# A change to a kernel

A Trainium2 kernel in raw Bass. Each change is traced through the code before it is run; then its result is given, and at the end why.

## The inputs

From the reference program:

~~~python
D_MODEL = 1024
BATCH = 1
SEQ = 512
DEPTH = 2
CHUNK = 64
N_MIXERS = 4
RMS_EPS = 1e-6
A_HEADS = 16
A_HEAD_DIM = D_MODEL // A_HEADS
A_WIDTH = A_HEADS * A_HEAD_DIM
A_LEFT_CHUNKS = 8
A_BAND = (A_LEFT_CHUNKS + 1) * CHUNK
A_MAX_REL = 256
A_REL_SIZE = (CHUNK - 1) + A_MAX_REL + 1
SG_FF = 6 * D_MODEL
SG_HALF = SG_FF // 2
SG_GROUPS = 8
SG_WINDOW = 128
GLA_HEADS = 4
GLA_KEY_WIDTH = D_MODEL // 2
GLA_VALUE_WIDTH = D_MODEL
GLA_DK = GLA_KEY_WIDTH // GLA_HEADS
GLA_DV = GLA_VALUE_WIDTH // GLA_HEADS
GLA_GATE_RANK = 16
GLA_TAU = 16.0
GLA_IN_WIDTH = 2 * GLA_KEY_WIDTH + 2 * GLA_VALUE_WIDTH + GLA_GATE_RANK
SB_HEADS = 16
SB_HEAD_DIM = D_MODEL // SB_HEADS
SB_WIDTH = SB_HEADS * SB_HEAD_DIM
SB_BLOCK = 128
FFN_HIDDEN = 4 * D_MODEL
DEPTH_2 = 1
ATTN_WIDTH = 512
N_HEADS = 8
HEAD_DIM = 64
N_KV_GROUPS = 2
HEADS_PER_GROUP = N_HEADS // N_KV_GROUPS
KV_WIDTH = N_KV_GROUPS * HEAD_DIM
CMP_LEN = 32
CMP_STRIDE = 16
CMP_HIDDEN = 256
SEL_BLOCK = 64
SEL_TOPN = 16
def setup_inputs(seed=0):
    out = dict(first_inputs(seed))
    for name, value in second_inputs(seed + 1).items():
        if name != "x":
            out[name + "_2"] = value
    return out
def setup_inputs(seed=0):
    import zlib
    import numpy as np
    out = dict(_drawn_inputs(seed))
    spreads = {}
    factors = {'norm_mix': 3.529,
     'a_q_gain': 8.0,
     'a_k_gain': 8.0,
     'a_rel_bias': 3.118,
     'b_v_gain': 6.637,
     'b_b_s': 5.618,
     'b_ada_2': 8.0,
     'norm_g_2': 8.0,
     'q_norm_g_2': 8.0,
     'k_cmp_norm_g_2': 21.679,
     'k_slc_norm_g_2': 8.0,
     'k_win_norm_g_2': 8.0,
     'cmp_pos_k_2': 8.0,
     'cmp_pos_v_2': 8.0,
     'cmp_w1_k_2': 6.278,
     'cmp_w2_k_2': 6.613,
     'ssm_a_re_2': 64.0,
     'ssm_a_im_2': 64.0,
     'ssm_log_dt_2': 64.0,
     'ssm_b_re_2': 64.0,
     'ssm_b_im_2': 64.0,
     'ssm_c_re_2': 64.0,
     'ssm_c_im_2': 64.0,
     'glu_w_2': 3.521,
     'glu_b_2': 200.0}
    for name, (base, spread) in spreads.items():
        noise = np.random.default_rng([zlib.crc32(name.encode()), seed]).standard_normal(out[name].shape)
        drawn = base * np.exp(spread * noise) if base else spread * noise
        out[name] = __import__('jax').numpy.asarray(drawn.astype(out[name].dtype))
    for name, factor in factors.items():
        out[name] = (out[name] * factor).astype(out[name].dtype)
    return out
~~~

● WHAT IS REQUIRED: All entries are to be copied exactly as they read.

● WRITTEN ANSWER:
# A change to a kernel

A Trainium2 kernel in raw Bass. Each change is traced through the code before it is run; then its result is given, and at the end why.

## The inputs

From the reference program:

~~~python
D_MODEL = 1024
BATCH = 1
SEQ = 512
DEPTH = 2
CHUNK = 64
N_MIXERS = 4
RMS_EPS = 1e-6
A_HEADS = 16
A_HEAD_DIM = D_MODEL // A_HEADS
A_WIDTH = A_HEADS * A_HEAD_DIM
A_LEFT_CHUNKS = 8
A_BAND = (A_LEFT_CHUNKS + 1) * CHUNK
A_MAX_REL = 256
A_REL_SIZE = (CHUNK - 1) + A_MAX_REL + 1
SG_FF = 6 * D_MODEL
SG_HALF = SG_FF // 2
SG_GROUPS = 8
SG_WINDOW = 128
GLA_HEADS = 4
GLA_KEY_WIDTH = D_MODEL // 2
GLA_VALUE_WIDTH = D_MODEL
GLA_DK = GLA_KEY_WIDTH // GLA_HEADS
GLA_DV = GLA_VALUE_WIDTH // GLA_HEADS
GLA_GATE_RANK = 16
GLA_TAU = 16.0
GLA_IN_WIDTH = 2 * GLA_KEY_WIDTH + 2 * GLA_VALUE_WIDTH + GLA_GATE_RANK
SB_HEADS = 16
SB_HEAD_DIM = D_MODEL // SB_HEADS
SB_WIDTH = SB_HEADS * SB_HEAD_DIM
SB_BLOCK = 128
FFN_HIDDEN = 4 * D_MODEL
DEPTH_2 = 1
ATTN_WIDTH = 512
N_HEADS = 8
HEAD_DIM = 64
N_KV_GROUPS = 2
HEADS_PER_GROUP = N_HEADS // N_KV_GROUPS
KV_WIDTH = N_KV_GROUPS * HEAD_DIM
CMP_LEN = 32
CMP_STRIDE = 16
CMP_HIDDEN = 256
SEL_BLOCK = 64
SEL_TOPN = 16
def setup_inputs(seed=0):
    out = dict(first_inputs(seed))
    for name, value in second_inputs(seed + 1).items():
        if name != "x":
            out[name + "_2"] = value
    return out
def setup_inputs(seed=0):
    import zlib
    import numpy as np
    out = dict(_drawn_inputs(seed))
    spreads = {}
    factors = {'norm_mix': 3.529,
     'a_q_gain': 8.0,
     'a_k_gain': 8.0,
     'a_rel_bias': 3.118,
     'b_v_gain': 6.637,
     'b_b_s': 5.618,
     'b_ada_2': 8.0,
     'norm_g_2': 8.0,
     'q_norm_g_2': 8.0,
     'k_cmp_norm_g_2': 21.679,
     'k_slc_norm_g_2': 8.0,
     'k_win_norm_g_2': 8.0,
     'cmp_pos_k_2': 8.0,
     'cmp_pos_v_2': 8.0,
     'cmp_w1_k_2': 6.278,
     'cmp_w2_k_2': 6.613,
     'ssm_a_re_2': 64.0,
     'ssm_a_im_2': 64.0,
     'ssm_log_dt_2': 64.0,
     'ssm_b_re_2': 64.0,
     'ssm_b_im_2': 64.0,
     'ssm_c_re_2': 64.0,
     'ssm_c_im_2': 64.0,
     'glu_w_2': 3.521,
     'glu_b_2': 200.0}
    for name, (base, spread) in spreads.items():
        noise = np.random.default_rng([zlib.crc32(name.encode()), seed]).standard_normal(out[name].shape)
        drawn = base * np.exp(spread * noise) if base else spread * noise
        out[name] = __import__('jax').numpy.asarray(drawn.astype(out[name].dtype))
    for name, factor in factors.items():
        out[name] = (out[name] * factor).astype(out[name].dtype)
    return out
~~~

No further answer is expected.